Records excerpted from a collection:

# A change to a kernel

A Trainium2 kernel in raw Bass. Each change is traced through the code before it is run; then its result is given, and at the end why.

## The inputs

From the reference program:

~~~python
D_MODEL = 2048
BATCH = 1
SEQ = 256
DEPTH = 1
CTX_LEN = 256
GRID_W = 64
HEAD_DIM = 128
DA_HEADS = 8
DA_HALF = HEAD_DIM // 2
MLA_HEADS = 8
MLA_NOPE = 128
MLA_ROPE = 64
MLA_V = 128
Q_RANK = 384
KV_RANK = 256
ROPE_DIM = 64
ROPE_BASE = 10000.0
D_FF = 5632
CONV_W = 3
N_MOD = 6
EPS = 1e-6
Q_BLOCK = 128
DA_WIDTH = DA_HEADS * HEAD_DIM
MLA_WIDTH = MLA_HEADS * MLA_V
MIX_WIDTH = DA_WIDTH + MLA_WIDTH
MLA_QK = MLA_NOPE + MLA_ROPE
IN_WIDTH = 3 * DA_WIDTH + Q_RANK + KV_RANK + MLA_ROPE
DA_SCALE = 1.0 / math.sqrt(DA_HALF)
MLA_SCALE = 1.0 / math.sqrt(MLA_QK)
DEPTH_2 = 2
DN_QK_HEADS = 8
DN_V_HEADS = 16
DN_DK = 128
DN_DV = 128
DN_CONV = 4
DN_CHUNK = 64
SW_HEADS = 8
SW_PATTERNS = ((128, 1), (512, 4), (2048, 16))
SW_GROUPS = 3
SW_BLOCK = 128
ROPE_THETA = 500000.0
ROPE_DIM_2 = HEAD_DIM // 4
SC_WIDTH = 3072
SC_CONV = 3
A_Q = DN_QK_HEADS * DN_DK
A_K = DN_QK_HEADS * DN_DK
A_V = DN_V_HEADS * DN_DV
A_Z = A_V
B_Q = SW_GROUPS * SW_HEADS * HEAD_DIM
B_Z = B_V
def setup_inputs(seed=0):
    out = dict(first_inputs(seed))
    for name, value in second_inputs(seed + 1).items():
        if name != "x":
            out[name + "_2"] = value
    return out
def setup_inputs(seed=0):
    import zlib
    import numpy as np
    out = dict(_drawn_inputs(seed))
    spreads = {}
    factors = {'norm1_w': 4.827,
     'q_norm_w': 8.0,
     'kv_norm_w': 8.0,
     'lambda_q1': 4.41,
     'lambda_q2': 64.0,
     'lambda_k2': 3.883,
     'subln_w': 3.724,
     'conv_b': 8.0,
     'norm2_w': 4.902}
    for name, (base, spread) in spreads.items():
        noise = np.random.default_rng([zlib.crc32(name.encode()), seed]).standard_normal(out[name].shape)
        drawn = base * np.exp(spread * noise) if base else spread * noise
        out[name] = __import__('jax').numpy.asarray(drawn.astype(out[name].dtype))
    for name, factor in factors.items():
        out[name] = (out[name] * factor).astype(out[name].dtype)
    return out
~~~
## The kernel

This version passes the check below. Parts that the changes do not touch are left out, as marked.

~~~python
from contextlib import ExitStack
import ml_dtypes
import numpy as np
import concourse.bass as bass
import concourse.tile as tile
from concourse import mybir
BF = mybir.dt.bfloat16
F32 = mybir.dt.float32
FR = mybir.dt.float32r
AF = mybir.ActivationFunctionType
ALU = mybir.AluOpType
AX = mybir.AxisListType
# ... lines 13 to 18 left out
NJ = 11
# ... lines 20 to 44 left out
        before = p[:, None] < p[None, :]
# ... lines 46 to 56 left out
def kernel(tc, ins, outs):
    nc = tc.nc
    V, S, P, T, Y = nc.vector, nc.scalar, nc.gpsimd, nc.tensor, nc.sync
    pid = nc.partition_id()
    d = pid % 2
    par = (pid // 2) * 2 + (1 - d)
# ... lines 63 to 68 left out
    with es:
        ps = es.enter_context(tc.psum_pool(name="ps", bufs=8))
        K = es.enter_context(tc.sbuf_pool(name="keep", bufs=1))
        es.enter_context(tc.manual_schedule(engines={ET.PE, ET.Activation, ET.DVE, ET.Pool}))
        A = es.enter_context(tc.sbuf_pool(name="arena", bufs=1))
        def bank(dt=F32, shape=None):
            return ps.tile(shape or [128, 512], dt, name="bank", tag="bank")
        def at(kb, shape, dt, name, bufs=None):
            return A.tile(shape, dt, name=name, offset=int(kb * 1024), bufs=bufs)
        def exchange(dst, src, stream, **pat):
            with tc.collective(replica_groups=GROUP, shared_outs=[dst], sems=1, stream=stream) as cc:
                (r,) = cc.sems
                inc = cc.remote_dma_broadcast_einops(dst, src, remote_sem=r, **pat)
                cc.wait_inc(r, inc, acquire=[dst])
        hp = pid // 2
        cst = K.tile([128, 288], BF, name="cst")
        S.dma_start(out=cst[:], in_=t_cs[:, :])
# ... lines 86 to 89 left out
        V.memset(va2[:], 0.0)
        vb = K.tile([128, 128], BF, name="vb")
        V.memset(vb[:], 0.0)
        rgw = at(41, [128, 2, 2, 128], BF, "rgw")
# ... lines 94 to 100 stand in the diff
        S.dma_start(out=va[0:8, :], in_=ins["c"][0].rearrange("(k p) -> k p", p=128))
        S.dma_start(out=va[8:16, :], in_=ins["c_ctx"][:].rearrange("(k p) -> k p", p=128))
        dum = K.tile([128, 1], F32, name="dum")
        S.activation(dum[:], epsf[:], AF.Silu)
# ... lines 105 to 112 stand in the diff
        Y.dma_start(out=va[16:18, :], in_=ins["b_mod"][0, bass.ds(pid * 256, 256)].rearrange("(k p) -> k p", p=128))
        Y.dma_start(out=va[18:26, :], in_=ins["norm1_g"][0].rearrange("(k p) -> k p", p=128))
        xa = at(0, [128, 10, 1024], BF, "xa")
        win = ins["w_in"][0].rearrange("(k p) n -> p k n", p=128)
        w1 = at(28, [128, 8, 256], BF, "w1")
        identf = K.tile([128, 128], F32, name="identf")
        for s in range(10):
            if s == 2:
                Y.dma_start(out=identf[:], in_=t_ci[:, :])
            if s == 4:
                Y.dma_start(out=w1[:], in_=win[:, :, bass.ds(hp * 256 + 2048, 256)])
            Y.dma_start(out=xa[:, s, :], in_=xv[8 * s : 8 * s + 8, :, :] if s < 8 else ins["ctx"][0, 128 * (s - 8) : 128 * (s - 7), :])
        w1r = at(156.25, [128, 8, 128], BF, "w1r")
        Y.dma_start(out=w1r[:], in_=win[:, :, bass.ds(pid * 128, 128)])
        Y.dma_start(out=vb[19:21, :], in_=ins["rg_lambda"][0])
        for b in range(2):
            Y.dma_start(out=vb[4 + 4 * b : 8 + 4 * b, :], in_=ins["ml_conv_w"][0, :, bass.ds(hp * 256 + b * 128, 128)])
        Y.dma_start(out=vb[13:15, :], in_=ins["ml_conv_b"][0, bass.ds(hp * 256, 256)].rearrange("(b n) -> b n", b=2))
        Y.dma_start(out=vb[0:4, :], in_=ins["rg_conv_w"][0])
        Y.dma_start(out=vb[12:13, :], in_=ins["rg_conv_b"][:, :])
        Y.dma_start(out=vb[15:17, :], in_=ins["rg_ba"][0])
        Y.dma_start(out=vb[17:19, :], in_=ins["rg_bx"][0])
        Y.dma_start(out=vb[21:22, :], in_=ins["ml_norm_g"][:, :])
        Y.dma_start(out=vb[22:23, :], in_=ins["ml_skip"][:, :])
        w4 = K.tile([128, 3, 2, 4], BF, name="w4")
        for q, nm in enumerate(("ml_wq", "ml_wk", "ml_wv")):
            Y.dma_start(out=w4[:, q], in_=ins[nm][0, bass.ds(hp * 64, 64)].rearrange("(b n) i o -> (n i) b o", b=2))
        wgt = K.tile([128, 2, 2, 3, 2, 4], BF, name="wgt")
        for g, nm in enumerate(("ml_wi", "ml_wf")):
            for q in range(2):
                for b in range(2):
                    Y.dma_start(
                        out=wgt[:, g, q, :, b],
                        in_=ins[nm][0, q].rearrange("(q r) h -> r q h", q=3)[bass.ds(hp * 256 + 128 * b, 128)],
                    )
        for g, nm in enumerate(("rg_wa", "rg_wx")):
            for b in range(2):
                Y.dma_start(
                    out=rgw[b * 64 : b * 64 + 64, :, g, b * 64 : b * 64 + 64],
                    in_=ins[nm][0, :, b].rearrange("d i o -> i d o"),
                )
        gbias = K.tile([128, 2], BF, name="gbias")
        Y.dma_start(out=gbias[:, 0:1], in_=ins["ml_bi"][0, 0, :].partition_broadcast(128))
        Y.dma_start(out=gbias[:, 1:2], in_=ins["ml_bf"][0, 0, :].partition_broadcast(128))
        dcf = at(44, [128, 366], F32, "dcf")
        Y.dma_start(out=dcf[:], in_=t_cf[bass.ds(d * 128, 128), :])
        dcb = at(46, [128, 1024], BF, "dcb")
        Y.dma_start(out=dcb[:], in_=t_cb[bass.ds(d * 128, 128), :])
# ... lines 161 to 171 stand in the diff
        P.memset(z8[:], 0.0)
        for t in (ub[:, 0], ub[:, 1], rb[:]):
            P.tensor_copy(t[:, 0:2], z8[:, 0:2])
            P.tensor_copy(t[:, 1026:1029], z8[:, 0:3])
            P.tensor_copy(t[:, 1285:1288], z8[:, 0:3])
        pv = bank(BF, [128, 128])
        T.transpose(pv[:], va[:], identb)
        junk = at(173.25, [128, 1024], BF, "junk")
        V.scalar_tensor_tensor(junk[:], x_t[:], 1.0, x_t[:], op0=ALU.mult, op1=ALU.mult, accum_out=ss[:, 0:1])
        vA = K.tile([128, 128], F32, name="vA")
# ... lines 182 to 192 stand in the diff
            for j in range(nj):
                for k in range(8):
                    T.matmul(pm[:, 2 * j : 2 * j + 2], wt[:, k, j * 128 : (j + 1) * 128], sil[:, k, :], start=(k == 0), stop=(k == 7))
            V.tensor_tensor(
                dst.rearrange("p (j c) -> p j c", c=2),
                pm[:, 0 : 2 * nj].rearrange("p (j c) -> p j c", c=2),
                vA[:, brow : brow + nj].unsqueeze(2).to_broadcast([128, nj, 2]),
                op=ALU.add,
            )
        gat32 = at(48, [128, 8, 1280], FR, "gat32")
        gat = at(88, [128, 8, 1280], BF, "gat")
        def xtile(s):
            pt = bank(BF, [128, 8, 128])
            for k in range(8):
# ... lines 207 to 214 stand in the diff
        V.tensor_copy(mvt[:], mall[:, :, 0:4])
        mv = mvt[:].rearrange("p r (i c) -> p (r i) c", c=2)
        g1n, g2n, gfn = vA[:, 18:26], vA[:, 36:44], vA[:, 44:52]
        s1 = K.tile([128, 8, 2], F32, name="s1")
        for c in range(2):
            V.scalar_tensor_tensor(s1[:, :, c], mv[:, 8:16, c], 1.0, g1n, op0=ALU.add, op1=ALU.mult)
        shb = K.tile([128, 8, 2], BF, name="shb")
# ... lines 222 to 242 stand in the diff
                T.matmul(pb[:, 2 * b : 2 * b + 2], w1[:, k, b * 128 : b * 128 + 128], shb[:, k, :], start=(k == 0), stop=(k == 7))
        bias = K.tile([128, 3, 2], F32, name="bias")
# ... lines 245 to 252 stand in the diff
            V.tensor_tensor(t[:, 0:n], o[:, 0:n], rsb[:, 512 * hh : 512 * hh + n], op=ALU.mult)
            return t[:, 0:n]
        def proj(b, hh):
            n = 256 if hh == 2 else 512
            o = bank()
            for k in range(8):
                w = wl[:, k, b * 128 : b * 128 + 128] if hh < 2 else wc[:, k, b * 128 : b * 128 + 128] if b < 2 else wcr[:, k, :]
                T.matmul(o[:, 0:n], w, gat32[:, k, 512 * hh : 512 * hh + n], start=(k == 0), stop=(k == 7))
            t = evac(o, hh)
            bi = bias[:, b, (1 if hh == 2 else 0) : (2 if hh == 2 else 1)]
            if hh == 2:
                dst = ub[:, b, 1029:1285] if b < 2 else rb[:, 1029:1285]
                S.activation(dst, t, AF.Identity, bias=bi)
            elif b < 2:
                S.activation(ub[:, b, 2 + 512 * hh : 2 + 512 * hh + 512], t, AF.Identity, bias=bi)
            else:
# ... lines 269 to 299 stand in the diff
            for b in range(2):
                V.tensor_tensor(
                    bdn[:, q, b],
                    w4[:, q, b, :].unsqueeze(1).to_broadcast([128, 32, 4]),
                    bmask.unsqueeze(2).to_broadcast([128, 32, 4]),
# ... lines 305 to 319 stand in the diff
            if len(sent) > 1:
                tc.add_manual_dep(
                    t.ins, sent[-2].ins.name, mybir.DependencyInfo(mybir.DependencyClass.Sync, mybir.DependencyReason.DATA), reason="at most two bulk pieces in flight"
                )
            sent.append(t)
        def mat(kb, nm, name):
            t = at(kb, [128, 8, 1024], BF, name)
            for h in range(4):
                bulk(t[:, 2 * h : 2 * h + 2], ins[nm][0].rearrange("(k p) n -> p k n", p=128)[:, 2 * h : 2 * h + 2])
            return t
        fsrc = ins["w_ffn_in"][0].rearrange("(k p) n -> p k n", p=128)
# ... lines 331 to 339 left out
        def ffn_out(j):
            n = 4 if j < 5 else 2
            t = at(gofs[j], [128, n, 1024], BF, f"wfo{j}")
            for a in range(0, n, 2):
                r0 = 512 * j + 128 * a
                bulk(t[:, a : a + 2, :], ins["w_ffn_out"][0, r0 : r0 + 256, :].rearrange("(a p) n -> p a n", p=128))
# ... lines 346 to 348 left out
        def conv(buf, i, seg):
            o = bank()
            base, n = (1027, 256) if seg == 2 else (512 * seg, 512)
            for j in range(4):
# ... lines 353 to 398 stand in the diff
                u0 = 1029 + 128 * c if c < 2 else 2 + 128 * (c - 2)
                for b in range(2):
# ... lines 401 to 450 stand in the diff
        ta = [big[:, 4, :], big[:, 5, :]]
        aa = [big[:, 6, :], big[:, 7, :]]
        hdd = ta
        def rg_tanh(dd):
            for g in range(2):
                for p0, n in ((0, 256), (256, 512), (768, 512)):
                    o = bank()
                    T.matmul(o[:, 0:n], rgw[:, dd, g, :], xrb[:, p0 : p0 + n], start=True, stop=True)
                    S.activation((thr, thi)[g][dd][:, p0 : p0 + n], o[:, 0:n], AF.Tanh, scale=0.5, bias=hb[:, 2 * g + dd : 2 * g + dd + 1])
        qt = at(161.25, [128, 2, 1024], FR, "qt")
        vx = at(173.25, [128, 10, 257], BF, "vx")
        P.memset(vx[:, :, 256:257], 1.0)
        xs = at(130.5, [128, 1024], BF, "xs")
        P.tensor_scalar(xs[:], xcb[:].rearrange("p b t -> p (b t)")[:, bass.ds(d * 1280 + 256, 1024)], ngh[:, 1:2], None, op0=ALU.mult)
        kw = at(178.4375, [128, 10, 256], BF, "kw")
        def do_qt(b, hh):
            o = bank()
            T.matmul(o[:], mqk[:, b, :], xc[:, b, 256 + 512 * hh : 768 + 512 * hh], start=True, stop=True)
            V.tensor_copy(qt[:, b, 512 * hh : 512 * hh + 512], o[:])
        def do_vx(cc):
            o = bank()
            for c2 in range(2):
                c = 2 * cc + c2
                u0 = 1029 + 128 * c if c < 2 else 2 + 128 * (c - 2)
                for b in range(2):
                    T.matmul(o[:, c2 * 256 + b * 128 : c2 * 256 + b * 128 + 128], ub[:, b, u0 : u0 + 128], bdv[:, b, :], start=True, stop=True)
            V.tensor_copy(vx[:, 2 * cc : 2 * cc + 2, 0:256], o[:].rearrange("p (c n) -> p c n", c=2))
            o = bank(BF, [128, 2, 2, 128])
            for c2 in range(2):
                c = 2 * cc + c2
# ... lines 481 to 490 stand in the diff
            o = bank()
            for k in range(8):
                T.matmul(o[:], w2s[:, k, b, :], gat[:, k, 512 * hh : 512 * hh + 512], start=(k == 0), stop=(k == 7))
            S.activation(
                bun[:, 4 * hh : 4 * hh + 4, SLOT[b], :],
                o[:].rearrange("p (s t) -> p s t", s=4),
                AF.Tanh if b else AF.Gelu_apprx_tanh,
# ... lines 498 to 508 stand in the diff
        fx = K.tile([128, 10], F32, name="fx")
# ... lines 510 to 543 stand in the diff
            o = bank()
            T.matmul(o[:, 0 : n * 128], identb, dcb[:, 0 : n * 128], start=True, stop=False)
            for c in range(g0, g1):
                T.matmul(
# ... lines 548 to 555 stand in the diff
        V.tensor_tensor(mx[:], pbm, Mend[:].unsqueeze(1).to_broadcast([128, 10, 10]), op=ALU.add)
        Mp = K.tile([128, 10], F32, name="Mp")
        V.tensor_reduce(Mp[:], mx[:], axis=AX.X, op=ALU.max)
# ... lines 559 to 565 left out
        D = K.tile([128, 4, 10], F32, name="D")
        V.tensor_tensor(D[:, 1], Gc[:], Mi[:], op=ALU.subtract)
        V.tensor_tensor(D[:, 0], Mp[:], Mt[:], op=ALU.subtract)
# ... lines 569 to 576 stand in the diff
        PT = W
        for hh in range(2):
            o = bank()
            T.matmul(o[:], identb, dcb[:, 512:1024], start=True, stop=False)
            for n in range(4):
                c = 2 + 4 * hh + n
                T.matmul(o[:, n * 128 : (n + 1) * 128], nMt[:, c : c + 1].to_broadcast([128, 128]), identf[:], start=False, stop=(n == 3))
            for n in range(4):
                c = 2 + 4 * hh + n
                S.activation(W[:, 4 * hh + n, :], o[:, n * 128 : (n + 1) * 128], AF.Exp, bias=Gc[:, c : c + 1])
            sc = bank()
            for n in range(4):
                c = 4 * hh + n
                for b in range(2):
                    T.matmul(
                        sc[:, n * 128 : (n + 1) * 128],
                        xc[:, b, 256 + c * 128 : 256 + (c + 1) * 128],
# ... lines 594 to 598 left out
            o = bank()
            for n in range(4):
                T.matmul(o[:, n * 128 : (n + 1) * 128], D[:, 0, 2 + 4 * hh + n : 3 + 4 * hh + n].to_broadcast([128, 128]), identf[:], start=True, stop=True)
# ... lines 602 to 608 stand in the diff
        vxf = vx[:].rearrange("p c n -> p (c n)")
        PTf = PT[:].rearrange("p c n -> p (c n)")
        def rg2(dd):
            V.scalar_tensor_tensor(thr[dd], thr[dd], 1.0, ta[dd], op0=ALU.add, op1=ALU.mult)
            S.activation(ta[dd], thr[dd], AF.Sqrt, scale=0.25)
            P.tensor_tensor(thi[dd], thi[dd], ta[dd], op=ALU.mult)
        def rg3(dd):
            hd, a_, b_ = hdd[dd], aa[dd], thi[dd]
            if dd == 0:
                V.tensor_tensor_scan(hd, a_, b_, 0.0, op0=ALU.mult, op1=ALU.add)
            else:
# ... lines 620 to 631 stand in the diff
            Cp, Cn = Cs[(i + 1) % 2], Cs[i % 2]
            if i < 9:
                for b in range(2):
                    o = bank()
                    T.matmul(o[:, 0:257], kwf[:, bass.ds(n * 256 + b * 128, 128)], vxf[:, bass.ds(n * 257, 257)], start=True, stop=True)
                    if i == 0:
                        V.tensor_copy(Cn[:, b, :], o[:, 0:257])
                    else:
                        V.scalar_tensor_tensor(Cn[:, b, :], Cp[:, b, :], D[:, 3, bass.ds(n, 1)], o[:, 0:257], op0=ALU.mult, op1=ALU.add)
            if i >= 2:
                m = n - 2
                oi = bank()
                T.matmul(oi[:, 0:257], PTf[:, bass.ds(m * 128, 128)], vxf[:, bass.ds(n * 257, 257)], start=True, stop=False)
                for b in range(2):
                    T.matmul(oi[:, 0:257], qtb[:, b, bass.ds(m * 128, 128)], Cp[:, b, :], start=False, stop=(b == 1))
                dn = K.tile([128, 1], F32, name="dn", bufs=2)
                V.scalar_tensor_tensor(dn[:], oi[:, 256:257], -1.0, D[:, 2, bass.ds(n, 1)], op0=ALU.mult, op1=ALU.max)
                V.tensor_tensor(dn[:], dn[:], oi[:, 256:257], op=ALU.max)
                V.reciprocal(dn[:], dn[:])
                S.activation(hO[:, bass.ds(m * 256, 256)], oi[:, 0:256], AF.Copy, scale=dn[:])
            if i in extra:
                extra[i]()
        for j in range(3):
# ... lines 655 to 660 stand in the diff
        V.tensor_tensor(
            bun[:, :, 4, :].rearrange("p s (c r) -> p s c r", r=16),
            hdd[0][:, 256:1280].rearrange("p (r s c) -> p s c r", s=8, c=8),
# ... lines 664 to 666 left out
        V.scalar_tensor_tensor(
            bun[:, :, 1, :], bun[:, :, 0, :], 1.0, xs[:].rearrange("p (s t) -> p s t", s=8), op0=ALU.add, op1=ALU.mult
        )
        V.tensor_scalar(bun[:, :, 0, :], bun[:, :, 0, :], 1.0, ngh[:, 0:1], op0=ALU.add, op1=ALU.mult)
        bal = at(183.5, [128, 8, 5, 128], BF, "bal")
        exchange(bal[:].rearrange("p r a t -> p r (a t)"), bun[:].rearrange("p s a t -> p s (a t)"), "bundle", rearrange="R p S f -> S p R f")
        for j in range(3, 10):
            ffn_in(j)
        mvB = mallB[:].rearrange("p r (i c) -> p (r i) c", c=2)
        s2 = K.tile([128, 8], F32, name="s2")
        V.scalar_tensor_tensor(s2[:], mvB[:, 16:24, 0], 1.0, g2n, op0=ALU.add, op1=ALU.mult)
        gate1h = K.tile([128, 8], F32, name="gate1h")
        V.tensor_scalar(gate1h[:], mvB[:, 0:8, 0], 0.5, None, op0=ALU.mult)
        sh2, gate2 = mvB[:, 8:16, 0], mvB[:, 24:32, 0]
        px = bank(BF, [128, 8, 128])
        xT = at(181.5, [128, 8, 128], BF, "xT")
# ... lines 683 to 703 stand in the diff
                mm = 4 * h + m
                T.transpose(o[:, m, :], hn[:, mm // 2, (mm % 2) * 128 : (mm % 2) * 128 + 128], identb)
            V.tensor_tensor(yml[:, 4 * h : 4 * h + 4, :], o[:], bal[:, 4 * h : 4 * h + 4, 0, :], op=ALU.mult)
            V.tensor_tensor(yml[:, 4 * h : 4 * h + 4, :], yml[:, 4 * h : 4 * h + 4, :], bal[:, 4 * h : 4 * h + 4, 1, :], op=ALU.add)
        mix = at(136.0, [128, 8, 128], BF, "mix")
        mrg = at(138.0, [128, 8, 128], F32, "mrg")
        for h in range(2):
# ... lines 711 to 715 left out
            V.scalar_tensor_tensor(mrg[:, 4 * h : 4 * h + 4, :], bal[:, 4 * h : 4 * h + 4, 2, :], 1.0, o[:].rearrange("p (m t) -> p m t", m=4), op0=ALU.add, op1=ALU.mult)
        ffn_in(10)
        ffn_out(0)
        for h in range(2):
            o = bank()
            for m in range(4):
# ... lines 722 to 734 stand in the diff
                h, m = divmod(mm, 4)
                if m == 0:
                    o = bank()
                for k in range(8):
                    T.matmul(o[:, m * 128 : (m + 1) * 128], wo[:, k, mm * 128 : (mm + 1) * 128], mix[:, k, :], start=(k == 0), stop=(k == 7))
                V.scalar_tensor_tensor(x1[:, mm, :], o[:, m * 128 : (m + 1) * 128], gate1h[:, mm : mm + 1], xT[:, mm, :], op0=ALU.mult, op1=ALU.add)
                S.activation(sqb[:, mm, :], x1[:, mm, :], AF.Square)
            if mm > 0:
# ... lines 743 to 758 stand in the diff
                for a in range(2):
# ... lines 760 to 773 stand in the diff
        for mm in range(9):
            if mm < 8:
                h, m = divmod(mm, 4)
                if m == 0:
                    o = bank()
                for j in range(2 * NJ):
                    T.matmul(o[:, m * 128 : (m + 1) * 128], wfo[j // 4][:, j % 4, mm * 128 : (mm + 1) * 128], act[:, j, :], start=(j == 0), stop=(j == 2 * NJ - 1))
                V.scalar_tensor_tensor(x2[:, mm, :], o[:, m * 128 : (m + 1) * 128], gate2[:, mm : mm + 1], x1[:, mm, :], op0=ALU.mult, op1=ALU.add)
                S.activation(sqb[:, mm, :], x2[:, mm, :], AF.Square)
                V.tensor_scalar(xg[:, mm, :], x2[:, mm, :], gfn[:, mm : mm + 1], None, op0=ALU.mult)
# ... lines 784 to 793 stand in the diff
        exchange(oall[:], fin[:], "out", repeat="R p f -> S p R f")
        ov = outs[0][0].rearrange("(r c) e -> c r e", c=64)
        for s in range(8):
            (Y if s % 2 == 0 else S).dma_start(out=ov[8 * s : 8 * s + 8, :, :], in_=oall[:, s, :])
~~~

**Description of the task:** Extract each line from the entries above that contains the string "transpose".

**Output for this exercise:**
        T.transpose(pv[:], va[:], identb)
                T.transpose(o[:, m, :], hn[:, mm // 2, (mm % 2) * 128 : (mm % 2) * 128 + 128], identb)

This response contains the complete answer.